Prompt
A line below contains "- VectorE's table", and a later one contains "steps did not.**". Repeat both, with every line between them, exactly.

*****

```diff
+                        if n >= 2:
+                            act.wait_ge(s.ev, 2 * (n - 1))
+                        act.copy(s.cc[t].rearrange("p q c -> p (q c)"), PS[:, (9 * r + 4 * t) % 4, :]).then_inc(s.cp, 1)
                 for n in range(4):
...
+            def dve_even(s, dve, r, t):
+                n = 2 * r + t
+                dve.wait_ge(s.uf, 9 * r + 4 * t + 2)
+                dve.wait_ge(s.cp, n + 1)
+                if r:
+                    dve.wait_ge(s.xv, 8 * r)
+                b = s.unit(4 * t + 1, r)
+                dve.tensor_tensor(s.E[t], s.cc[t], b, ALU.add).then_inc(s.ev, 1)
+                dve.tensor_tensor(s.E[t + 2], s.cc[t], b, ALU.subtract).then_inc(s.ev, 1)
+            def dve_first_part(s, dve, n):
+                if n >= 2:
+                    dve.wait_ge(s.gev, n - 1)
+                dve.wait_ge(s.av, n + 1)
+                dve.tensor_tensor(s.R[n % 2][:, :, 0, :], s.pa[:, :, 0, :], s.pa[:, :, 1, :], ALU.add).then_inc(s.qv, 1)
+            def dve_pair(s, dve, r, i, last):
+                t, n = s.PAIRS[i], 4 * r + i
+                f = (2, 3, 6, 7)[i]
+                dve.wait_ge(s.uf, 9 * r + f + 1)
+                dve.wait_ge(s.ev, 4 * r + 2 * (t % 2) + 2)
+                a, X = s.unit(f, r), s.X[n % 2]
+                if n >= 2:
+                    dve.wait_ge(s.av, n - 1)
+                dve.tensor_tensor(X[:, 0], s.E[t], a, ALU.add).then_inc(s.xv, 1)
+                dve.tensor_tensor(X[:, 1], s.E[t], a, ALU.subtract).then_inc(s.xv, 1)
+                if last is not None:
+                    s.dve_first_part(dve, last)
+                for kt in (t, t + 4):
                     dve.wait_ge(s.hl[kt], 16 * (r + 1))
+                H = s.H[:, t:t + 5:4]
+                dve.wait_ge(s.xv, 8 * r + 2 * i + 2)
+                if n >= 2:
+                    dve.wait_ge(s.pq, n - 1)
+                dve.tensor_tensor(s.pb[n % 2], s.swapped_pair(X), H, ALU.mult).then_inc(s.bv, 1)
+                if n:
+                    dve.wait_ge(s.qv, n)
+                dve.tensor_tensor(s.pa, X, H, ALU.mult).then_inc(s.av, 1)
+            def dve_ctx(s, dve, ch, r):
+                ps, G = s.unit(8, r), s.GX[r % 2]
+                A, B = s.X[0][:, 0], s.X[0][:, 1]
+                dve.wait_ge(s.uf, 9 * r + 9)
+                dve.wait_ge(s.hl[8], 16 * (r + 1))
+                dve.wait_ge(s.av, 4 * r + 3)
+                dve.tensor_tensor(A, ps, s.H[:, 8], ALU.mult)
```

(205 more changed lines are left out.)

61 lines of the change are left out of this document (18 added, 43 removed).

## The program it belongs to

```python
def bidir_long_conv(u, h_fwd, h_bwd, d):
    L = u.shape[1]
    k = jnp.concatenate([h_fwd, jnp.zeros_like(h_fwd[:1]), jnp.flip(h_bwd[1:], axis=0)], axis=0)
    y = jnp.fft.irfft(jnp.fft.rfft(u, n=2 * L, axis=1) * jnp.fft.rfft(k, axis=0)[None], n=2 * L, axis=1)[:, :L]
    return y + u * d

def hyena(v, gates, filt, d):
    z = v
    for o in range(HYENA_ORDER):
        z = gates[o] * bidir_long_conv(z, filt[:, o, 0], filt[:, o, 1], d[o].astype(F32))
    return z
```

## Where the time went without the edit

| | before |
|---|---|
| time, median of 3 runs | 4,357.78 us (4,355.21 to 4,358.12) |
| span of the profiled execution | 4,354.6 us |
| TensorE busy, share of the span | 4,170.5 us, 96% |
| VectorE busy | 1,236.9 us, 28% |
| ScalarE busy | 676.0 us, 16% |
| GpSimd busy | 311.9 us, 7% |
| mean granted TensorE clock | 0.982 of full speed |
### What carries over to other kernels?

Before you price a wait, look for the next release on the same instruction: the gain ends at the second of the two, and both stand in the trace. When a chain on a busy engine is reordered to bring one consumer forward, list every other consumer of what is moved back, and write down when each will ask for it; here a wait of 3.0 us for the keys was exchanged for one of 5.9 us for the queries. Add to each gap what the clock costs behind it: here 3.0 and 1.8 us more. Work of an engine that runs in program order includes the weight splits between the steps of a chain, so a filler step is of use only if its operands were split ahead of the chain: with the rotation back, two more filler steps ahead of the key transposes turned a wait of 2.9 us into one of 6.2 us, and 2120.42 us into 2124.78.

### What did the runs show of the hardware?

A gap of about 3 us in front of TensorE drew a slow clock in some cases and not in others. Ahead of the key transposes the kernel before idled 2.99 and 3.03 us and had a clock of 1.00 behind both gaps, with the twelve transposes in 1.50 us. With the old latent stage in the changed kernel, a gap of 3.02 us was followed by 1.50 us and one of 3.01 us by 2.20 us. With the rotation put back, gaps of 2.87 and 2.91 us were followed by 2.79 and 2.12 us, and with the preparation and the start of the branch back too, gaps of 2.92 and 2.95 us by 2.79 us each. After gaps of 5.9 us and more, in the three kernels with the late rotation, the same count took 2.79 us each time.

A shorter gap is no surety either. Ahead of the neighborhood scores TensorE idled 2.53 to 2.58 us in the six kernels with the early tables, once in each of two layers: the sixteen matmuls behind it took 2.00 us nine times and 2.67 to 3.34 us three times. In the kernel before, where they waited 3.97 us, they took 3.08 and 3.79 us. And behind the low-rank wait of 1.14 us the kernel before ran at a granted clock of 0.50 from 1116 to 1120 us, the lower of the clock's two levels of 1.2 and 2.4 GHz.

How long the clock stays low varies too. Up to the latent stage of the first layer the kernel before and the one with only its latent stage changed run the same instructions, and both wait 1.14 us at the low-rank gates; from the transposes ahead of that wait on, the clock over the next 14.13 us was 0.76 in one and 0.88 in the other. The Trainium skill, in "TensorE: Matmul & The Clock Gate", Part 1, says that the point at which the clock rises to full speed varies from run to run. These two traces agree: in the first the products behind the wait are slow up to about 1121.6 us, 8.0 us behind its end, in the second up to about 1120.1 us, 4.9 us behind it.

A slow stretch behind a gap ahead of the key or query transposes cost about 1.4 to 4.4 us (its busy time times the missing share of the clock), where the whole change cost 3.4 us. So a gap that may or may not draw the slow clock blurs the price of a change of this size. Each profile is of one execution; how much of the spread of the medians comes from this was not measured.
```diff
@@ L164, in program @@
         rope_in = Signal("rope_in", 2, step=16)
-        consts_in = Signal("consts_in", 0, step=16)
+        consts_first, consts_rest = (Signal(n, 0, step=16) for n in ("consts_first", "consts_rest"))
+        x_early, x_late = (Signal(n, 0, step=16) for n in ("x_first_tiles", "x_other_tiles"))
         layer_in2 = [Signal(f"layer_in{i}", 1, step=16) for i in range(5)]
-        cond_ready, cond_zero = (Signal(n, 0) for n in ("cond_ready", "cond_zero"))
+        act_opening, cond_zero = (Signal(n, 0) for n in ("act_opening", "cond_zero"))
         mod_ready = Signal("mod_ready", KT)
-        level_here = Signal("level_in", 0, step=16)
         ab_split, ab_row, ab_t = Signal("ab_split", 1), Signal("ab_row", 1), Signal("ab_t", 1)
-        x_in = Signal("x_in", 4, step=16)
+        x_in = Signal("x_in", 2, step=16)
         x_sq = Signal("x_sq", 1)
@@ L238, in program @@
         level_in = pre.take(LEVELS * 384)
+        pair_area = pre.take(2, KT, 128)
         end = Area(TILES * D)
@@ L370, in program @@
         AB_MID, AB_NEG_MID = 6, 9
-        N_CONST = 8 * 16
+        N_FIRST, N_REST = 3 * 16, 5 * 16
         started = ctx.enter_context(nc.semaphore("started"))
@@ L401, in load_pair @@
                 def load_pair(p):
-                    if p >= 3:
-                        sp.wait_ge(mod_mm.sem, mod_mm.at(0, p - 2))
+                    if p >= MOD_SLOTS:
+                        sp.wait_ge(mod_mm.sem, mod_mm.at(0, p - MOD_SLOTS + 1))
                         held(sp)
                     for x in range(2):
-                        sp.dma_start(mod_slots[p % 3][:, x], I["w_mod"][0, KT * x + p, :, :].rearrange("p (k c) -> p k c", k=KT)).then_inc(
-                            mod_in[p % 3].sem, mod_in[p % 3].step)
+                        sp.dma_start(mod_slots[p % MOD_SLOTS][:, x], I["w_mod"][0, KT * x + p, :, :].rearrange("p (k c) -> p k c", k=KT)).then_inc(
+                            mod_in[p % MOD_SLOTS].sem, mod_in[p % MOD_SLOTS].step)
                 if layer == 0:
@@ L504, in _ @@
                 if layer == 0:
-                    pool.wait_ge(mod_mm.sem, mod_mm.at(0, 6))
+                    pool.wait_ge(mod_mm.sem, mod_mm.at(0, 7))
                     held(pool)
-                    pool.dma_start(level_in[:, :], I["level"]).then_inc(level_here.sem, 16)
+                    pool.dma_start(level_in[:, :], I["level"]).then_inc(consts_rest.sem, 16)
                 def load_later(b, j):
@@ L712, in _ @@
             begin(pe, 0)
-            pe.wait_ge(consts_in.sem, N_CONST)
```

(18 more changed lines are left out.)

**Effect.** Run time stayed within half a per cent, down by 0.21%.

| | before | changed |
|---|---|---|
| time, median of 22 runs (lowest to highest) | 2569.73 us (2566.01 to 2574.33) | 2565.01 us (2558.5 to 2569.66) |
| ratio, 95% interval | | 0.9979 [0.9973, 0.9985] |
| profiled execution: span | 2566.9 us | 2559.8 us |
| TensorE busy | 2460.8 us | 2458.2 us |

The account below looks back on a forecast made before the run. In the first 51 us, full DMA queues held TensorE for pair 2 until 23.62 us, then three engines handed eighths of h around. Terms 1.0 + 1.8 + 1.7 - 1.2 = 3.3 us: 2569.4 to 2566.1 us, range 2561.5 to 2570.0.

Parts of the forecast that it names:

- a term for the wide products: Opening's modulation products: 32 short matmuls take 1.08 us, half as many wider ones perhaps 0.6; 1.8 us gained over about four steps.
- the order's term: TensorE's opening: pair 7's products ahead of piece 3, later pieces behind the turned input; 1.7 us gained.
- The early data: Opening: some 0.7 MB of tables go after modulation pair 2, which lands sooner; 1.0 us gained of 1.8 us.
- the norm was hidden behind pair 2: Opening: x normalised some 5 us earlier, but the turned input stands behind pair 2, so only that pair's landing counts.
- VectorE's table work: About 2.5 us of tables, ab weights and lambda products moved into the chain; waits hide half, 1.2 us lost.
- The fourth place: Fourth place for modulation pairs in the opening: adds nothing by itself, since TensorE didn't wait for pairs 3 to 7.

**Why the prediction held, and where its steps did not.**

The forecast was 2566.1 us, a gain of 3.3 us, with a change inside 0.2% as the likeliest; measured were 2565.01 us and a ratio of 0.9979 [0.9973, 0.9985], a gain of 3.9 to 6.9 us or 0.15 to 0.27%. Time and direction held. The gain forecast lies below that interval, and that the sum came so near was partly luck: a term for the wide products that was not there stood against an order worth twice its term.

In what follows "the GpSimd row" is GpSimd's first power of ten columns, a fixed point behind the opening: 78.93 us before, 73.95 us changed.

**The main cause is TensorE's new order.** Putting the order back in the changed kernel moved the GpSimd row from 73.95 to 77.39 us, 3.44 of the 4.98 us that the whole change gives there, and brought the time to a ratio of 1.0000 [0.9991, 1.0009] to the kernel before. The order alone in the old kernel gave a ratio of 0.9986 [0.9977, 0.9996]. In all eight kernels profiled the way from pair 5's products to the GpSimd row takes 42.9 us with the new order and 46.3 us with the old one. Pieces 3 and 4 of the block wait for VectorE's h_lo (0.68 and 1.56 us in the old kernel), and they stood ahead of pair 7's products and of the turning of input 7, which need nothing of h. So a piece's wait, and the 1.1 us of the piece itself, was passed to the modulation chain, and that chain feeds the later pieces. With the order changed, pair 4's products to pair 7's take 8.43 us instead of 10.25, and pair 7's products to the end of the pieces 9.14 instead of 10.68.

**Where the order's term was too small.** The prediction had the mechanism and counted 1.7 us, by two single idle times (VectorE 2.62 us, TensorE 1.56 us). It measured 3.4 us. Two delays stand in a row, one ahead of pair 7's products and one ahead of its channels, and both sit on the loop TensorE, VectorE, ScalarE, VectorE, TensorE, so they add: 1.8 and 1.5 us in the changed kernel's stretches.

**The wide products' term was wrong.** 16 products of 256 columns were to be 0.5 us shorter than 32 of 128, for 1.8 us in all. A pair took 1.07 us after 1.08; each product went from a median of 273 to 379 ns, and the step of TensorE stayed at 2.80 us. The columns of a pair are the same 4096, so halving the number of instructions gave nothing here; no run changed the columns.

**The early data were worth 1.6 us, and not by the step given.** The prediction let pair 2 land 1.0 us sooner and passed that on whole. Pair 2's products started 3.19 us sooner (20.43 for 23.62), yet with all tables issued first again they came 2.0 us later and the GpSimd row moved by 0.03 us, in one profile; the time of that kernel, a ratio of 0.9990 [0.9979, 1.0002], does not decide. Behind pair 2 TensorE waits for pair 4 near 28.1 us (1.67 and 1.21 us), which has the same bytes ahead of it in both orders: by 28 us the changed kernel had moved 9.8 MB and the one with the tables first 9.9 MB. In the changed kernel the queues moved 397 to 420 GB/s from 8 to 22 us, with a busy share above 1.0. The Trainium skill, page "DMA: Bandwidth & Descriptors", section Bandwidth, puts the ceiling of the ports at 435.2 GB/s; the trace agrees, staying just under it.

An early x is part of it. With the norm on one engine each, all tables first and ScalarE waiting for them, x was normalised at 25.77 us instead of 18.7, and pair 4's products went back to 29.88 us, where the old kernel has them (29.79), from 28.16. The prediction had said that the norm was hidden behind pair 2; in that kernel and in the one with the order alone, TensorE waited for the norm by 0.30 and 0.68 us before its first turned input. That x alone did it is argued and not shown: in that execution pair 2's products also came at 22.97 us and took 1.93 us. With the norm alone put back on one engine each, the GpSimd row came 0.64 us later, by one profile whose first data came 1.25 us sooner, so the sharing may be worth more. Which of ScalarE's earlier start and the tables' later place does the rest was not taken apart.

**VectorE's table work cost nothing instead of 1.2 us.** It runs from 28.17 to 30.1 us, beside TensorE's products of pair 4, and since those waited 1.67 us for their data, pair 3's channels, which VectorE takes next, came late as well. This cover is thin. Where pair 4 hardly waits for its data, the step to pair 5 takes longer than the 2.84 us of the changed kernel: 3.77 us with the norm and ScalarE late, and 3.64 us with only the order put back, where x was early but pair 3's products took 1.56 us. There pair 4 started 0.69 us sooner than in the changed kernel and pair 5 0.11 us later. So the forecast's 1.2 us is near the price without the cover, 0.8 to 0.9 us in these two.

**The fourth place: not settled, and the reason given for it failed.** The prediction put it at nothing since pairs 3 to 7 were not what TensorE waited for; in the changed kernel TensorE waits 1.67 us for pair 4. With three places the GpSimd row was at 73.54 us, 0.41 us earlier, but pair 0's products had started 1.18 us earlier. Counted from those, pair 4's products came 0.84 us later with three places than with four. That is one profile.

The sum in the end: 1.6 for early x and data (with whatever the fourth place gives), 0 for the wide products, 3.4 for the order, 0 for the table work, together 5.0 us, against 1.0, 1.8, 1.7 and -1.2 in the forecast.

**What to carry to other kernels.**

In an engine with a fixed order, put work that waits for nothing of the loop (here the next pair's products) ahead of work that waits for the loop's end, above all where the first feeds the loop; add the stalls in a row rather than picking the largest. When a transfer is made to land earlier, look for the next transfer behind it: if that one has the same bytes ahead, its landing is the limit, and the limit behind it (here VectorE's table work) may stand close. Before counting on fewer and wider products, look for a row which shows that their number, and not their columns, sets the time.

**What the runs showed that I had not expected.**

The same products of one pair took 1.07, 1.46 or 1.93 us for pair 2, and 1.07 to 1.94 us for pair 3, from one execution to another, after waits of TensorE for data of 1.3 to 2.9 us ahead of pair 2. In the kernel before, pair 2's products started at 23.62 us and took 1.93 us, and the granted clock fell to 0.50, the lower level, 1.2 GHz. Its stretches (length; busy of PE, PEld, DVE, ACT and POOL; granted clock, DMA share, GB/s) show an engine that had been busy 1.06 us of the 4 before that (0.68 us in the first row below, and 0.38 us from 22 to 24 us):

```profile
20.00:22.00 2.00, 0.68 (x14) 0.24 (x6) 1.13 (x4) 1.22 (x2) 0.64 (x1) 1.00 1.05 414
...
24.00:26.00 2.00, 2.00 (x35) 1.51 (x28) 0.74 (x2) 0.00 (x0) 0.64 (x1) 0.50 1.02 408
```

*****

Finished task
- VectorE's table work: About 2.5 us of tables, ab weights and lambda products moved into the chain; waits hide half, 1.2 us lost.
- The fourth place: Fourth place for modulation pairs in the opening: adds nothing by itself, since TensorE didn't wait for pairs 3 to 7.

**Why the prediction held, and where its steps did not.**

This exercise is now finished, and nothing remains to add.